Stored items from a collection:
......

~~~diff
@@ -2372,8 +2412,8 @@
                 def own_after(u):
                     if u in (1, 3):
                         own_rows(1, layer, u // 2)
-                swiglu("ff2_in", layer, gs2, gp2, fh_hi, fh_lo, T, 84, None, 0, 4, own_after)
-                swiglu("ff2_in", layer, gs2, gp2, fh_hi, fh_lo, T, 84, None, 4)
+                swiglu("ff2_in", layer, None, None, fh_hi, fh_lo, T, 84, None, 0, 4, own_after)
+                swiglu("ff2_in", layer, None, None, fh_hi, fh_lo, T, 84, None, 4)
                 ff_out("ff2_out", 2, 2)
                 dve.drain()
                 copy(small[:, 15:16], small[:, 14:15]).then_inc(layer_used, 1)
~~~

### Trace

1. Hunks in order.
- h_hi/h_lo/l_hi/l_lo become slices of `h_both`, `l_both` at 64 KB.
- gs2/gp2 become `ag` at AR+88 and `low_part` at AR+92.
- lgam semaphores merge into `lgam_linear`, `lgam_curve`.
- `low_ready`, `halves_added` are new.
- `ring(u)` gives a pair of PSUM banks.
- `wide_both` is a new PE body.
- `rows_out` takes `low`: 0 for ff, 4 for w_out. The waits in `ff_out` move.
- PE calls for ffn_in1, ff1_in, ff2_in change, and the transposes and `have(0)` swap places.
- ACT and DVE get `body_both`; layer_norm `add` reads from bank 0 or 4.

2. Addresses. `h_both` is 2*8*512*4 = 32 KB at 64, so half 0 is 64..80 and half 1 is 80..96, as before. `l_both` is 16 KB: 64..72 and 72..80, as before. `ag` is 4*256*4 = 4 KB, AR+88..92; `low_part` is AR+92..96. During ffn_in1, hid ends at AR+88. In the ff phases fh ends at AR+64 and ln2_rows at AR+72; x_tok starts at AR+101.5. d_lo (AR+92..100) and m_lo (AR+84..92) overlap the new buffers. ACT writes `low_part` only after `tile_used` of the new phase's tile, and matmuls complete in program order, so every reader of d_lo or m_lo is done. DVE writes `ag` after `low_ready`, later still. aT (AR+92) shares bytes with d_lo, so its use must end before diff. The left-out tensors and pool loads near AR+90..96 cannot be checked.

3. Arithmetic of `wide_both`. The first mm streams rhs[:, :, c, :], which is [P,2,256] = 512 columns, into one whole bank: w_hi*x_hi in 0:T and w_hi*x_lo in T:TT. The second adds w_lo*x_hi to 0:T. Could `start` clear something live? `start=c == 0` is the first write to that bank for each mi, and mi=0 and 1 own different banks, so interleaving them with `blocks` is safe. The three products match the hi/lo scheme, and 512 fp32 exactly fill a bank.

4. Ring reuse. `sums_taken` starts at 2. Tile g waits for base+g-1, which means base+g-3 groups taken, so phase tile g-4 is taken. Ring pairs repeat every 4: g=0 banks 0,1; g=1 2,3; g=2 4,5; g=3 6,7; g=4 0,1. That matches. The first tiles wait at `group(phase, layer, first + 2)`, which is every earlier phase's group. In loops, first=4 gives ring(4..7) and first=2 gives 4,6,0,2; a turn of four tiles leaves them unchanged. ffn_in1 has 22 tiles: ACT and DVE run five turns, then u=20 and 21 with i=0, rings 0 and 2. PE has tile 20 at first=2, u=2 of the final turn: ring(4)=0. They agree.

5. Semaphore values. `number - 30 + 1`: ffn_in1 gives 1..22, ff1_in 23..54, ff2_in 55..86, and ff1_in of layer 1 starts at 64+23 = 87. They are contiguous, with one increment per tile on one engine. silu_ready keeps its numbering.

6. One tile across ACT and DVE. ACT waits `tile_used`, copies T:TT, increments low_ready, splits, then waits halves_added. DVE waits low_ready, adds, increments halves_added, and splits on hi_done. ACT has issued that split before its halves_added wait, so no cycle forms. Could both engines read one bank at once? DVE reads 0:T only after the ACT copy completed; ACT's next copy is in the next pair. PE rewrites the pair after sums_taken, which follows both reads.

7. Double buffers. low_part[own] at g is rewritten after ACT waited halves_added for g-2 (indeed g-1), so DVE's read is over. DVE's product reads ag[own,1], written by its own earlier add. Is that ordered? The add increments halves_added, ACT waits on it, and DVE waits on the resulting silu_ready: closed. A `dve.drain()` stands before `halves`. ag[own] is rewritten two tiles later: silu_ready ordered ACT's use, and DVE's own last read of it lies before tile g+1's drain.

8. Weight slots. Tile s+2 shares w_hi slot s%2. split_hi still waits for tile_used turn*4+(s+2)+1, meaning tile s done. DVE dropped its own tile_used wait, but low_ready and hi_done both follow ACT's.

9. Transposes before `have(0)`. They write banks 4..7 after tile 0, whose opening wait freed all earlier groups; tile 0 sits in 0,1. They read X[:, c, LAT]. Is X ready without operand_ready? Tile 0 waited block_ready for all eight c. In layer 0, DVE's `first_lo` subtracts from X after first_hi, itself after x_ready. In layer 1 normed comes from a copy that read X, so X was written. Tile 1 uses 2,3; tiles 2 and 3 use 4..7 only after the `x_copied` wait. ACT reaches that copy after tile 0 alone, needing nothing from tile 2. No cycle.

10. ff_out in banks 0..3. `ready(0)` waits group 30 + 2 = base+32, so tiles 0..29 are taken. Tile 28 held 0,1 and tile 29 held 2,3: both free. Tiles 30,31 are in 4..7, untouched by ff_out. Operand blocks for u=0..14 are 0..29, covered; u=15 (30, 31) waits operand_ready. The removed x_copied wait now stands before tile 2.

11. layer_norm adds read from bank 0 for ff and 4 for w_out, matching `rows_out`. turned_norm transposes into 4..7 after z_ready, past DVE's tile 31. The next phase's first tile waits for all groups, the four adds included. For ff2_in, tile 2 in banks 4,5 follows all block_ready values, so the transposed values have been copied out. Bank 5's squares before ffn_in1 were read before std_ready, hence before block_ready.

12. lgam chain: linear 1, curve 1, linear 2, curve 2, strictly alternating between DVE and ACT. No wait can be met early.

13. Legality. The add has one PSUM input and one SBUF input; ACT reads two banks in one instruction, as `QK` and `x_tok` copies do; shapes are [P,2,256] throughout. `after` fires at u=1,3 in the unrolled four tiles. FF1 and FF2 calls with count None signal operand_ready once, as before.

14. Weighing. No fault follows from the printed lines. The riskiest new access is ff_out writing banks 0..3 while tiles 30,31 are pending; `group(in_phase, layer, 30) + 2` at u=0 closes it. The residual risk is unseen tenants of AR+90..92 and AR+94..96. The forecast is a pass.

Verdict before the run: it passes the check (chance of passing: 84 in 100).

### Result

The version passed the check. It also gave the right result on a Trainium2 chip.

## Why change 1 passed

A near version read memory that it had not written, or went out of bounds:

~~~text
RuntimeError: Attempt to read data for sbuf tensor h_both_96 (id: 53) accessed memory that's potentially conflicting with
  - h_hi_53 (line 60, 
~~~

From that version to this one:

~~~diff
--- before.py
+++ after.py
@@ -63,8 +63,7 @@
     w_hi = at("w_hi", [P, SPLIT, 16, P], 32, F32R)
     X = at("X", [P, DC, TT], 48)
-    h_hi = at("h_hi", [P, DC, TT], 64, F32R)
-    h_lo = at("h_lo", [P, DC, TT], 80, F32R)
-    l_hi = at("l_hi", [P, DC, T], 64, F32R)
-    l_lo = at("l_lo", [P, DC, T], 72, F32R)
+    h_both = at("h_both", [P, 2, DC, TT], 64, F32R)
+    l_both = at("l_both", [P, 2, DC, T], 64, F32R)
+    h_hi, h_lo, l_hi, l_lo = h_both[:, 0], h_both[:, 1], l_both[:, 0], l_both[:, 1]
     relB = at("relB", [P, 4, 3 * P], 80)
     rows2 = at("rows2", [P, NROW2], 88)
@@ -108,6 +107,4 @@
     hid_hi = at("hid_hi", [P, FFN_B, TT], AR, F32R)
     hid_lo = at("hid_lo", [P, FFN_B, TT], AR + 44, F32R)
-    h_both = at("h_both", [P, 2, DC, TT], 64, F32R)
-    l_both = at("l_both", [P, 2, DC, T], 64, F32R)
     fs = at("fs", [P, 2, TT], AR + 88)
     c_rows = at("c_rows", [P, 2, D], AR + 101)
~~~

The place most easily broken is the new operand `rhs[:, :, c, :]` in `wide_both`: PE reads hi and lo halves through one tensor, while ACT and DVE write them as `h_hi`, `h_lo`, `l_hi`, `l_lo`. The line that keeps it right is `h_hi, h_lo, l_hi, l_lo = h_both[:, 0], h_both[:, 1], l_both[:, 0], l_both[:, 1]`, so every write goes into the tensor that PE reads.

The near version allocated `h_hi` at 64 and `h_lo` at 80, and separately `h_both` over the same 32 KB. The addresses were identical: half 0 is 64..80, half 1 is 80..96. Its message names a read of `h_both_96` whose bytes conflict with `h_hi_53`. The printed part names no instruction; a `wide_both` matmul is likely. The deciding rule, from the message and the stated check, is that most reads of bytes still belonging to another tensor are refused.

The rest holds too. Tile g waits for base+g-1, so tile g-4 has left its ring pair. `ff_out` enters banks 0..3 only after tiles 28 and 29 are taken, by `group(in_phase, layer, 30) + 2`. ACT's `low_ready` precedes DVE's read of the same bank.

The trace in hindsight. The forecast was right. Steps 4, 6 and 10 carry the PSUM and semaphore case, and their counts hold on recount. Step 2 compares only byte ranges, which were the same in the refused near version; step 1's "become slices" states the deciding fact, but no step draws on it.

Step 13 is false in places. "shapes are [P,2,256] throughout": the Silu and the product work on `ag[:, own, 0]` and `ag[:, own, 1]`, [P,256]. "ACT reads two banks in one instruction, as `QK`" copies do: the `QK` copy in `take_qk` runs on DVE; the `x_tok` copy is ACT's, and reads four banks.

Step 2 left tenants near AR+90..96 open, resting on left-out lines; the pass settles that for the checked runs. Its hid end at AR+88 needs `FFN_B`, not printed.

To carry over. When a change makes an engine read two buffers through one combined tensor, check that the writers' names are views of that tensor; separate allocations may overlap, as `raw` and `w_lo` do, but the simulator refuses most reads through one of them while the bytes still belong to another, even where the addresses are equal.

......

> [TASK OBJECTIVE] All that is wanted is the run of lines from the start of the data through the line containing "- h_hi/h_lo/l_hi/l_lo become", copied word for word.

> [SOLUTION TO THIS TASK]
~~~diff
@@ -2372,8 +2412,8 @@
                 def own_after(u):
                     if u in (1, 3):
                         own_rows(1, layer, u // 2)
-                swiglu("ff2_in", layer, gs2, gp2, fh_hi, fh_lo, T, 84, None, 0, 4, own_after)
-                swiglu("ff2_in", layer, gs2, gp2, fh_hi, fh_lo, T, 84, None, 4)
+                swiglu("ff2_in", layer, None, None, fh_hi, fh_lo, T, 84, None, 0, 4, own_after)
+                swiglu("ff2_in", layer, None, None, fh_hi, fh_lo, T, 84, None, 4)
                 ff_out("ff2_out", 2, 2)
                 dve.drain()
                 copy(small[:, 15:16], small[:, 14:15]).then_inc(layer_used, 1)
~~~

### Trace

1. Hunks in order.
- h_hi/h_lo/l_hi/l_lo become slices of `h_both`, `l_both` at 64 KB.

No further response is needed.